DIRECTIONS FOR THIS TASK
Pull out every line below holding the word "loads".

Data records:
###

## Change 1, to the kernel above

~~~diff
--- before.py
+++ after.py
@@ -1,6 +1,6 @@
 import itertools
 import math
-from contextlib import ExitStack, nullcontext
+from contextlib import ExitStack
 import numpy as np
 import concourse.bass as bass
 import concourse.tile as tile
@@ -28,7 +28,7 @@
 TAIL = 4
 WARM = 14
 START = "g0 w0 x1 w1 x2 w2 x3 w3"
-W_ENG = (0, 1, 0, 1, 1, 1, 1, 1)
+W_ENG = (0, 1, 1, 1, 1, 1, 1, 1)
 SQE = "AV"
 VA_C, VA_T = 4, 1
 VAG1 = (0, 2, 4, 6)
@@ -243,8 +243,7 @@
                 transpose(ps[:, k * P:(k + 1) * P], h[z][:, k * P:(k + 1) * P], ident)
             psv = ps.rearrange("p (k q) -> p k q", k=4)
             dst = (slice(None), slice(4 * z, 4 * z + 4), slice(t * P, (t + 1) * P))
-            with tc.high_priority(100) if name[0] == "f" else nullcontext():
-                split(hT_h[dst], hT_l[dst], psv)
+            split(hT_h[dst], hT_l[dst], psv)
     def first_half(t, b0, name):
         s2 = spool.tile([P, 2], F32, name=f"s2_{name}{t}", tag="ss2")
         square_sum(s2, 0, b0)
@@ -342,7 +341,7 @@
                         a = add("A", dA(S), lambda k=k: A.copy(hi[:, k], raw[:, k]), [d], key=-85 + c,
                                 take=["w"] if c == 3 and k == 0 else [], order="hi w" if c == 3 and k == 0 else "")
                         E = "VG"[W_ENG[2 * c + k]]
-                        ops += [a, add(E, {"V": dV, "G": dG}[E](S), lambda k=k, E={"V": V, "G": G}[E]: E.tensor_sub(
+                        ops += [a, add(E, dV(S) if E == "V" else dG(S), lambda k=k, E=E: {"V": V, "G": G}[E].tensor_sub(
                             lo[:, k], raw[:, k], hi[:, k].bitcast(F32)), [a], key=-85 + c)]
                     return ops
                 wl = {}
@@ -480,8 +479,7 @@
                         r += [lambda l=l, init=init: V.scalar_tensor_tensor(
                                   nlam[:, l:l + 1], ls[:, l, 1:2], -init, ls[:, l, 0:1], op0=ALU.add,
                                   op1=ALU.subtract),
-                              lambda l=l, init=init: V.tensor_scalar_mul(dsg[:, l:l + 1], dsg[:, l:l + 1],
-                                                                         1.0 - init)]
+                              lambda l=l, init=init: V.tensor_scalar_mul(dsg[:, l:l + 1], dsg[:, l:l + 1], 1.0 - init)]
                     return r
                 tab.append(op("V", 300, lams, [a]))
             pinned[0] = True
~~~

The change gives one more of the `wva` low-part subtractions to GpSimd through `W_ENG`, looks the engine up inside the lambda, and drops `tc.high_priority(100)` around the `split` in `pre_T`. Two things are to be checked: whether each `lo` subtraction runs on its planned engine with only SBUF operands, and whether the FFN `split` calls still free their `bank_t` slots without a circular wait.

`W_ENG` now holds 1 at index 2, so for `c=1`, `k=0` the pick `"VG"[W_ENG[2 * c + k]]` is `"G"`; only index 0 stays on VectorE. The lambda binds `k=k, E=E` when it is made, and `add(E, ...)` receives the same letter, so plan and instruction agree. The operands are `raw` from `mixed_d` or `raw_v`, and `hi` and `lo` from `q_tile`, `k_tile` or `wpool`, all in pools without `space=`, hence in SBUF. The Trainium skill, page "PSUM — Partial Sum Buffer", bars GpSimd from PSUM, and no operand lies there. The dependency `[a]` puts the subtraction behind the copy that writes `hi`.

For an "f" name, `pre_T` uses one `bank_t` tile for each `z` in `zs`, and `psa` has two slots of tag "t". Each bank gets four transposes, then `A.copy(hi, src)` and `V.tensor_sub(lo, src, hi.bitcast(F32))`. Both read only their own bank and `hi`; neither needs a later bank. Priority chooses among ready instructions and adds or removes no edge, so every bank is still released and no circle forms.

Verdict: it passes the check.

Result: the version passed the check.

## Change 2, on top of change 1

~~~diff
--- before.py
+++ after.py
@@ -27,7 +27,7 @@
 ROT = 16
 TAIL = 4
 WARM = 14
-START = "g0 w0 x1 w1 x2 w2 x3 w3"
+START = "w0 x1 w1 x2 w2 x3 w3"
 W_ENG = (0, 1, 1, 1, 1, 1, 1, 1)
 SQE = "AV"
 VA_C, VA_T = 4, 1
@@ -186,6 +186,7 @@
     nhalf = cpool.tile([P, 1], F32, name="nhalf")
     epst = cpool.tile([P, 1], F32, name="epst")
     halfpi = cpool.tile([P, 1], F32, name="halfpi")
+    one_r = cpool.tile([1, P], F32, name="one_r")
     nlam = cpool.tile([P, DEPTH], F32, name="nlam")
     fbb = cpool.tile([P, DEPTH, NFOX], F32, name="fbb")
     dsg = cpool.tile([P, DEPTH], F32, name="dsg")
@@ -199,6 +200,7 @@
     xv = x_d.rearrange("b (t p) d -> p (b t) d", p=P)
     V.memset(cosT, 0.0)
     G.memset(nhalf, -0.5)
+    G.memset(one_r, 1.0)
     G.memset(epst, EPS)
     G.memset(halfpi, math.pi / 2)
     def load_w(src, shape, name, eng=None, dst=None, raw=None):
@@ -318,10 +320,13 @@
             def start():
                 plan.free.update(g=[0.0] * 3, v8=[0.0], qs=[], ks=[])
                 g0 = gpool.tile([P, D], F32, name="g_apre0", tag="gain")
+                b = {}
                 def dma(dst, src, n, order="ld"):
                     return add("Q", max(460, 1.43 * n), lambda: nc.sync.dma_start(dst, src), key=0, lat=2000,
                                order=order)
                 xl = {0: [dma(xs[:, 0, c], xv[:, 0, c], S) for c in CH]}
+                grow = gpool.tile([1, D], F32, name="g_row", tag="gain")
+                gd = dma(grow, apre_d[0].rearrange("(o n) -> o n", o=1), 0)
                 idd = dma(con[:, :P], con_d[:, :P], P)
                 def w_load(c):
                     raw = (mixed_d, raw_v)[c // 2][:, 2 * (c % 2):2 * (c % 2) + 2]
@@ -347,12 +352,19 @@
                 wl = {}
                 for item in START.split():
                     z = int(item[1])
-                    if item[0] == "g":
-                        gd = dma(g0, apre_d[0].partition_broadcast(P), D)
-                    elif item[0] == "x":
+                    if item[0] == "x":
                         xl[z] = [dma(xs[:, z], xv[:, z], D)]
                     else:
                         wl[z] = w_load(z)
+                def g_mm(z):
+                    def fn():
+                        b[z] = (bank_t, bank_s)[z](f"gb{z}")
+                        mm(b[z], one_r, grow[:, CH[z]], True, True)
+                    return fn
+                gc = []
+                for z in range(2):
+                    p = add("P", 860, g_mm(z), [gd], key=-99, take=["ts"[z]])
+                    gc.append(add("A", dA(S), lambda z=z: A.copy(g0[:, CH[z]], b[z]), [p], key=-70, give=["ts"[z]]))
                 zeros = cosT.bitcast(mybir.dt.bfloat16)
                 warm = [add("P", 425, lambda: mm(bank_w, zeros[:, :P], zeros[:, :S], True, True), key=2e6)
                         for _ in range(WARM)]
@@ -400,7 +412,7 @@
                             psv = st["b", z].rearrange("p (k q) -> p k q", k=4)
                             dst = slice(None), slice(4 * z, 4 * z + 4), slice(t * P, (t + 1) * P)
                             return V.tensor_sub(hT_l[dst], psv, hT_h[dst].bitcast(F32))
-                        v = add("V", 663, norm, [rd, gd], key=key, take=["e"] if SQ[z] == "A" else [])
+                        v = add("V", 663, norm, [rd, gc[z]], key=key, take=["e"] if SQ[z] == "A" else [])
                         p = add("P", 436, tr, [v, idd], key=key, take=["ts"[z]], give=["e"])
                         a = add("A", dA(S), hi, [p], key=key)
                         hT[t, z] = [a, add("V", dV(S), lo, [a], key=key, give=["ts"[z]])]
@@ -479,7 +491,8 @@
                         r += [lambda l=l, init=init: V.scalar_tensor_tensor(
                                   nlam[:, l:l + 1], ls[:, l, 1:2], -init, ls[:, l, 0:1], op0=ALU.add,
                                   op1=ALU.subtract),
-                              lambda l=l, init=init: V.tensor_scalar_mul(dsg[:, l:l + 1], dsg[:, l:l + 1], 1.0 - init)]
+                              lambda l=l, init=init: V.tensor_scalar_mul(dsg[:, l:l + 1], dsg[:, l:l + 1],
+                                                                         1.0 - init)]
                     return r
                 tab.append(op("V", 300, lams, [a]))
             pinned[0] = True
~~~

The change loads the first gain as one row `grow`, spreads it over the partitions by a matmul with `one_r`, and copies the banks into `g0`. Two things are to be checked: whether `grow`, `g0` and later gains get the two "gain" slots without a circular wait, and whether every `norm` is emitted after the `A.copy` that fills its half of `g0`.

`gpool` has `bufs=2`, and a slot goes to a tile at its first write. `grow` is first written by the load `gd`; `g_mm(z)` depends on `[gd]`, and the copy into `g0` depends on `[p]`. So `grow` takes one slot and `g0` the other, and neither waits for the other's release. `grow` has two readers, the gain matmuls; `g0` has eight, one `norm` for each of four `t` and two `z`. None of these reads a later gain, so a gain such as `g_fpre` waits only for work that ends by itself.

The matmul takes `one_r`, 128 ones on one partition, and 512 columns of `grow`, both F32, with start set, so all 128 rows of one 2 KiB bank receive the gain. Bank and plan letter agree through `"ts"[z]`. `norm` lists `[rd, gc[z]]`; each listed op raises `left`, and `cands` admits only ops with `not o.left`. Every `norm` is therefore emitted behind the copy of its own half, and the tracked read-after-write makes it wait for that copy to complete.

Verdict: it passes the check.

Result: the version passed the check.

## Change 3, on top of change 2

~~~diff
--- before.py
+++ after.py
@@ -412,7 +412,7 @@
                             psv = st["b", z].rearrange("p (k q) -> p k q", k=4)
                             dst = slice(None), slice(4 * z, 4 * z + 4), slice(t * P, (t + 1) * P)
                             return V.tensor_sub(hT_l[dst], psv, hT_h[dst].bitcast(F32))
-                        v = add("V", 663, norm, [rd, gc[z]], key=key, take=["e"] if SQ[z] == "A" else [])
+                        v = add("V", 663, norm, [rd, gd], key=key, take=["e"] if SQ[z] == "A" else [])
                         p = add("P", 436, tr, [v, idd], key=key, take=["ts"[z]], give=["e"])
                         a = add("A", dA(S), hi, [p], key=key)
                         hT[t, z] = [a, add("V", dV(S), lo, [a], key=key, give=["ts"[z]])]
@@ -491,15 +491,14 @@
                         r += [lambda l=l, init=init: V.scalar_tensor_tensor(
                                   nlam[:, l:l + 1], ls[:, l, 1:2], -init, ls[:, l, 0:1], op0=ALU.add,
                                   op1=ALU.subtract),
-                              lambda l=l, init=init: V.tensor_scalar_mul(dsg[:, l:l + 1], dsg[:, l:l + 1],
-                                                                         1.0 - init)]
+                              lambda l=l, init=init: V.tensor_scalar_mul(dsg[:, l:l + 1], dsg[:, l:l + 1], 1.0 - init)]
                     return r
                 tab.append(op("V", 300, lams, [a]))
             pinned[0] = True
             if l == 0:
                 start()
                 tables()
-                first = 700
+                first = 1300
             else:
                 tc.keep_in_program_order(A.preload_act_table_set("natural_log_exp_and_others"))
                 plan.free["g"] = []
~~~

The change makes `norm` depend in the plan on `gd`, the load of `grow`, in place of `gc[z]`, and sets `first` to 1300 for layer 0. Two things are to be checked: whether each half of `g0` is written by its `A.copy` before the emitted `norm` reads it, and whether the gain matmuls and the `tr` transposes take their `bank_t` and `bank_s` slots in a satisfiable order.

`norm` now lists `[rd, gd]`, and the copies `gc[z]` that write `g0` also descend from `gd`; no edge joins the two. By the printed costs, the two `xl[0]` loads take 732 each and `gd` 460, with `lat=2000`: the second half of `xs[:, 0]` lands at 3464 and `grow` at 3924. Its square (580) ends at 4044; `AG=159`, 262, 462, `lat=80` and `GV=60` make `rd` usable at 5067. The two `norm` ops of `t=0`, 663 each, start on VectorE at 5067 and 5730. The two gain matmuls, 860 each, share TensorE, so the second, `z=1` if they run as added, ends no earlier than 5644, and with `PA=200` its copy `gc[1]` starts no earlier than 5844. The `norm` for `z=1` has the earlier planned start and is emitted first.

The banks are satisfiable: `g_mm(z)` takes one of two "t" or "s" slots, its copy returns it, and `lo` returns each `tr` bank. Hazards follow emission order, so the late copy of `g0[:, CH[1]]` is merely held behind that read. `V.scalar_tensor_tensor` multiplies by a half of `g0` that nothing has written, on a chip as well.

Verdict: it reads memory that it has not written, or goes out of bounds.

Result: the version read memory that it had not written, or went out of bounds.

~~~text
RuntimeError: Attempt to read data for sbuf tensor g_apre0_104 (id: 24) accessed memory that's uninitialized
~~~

###

COMPLETED TASK
The change loads the first gain as one row `grow`, spreads it over the partitions by a matmul with `one_r`, and copies the banks into `g0`. Two things are to be checked: whether `grow`, `g0` and later gains get the two "gain" slots without a circular wait, and whether every `norm` is emitted after the `A.copy` that fills its half of `g0`.
`norm` now lists `[rd, gd]`, and the copies `gc[z]` that write `g0` also descend from `gd`; no edge joins the two. By the printed costs, the two `xl[0]` loads take 732 each and `gd` 460, with `lat=2000`: the second half of `xs[:, 0]` lands at 3464 and `grow` at 3924. Its square (580) ends at 4044; `AG=159`, 262, 462, `lat=80` and `GV=60` make `rd` usable at 5067. The two `norm` ops of `t=0`, 663 each, start on VectorE at 5067 and 5730. The two gain matmuls, 860 each, share TensorE, so the second, `z=1` if they run as added, ends no earlier than 5644, and with `PA=200` its copy `gc[1]` starts no earlier than 5844. The `norm` for `z=1` has the earlier planned start and is emitted first.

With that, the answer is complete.